» **Available data**:
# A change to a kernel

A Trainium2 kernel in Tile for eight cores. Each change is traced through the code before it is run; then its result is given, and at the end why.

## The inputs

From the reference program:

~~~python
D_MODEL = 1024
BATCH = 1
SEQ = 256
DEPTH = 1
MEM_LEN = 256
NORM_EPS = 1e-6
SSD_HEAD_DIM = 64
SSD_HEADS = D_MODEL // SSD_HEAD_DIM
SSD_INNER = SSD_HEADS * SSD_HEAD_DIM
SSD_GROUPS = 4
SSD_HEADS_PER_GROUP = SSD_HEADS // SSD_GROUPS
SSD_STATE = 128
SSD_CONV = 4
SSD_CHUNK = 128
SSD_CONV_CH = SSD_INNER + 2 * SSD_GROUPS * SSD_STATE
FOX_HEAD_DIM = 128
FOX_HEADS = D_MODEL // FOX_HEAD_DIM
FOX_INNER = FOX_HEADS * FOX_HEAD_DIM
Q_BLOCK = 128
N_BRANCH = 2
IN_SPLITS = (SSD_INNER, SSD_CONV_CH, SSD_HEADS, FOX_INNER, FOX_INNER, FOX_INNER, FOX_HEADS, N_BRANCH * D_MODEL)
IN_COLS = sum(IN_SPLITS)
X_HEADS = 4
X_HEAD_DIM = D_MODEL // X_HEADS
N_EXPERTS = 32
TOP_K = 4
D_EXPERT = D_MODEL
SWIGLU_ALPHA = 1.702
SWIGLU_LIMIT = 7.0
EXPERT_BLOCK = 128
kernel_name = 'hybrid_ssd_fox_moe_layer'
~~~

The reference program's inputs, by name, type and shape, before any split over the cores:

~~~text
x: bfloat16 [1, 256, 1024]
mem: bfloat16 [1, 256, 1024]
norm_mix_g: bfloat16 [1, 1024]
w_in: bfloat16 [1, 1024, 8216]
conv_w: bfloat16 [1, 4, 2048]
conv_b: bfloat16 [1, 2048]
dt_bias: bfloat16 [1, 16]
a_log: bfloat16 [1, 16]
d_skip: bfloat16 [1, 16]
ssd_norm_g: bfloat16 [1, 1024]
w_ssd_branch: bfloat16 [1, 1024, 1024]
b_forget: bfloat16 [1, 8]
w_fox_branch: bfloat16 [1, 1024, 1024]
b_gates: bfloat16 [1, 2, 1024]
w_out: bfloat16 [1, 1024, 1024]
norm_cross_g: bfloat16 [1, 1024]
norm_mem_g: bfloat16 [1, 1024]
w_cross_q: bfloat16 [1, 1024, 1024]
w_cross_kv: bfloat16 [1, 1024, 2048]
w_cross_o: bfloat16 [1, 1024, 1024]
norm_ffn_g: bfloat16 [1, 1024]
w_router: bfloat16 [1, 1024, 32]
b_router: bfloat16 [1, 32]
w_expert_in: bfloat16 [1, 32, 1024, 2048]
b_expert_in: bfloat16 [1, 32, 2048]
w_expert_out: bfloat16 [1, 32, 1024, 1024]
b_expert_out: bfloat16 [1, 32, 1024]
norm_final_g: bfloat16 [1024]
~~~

» **What you will do**: Beginning of the records through the line with "N_BRANCH = 2": return that span exactly and stop there.

» **Finished task**:
# A change to a kernel

A Trainium2 kernel in Tile for eight cores. Each change is traced through the code before it is run; then its result is given, and at the end why.

## The inputs

From the reference program:

~~~python
D_MODEL = 1024
BATCH = 1
SEQ = 256
DEPTH = 1
MEM_LEN = 256
NORM_EPS = 1e-6
SSD_HEAD_DIM = 64
SSD_HEADS = D_MODEL // SSD_HEAD_DIM
SSD_INNER = SSD_HEADS * SSD_HEAD_DIM
SSD_GROUPS = 4
SSD_HEADS_PER_GROUP = SSD_HEADS // SSD_GROUPS
SSD_STATE = 128
SSD_CONV = 4
SSD_CHUNK = 128
SSD_CONV_CH = SSD_INNER + 2 * SSD_GROUPS * SSD_STATE
FOX_HEAD_DIM = 128
FOX_HEADS = D_MODEL // FOX_HEAD_DIM
FOX_INNER = FOX_HEADS * FOX_HEAD_DIM
Q_BLOCK = 128
N_BRANCH = 2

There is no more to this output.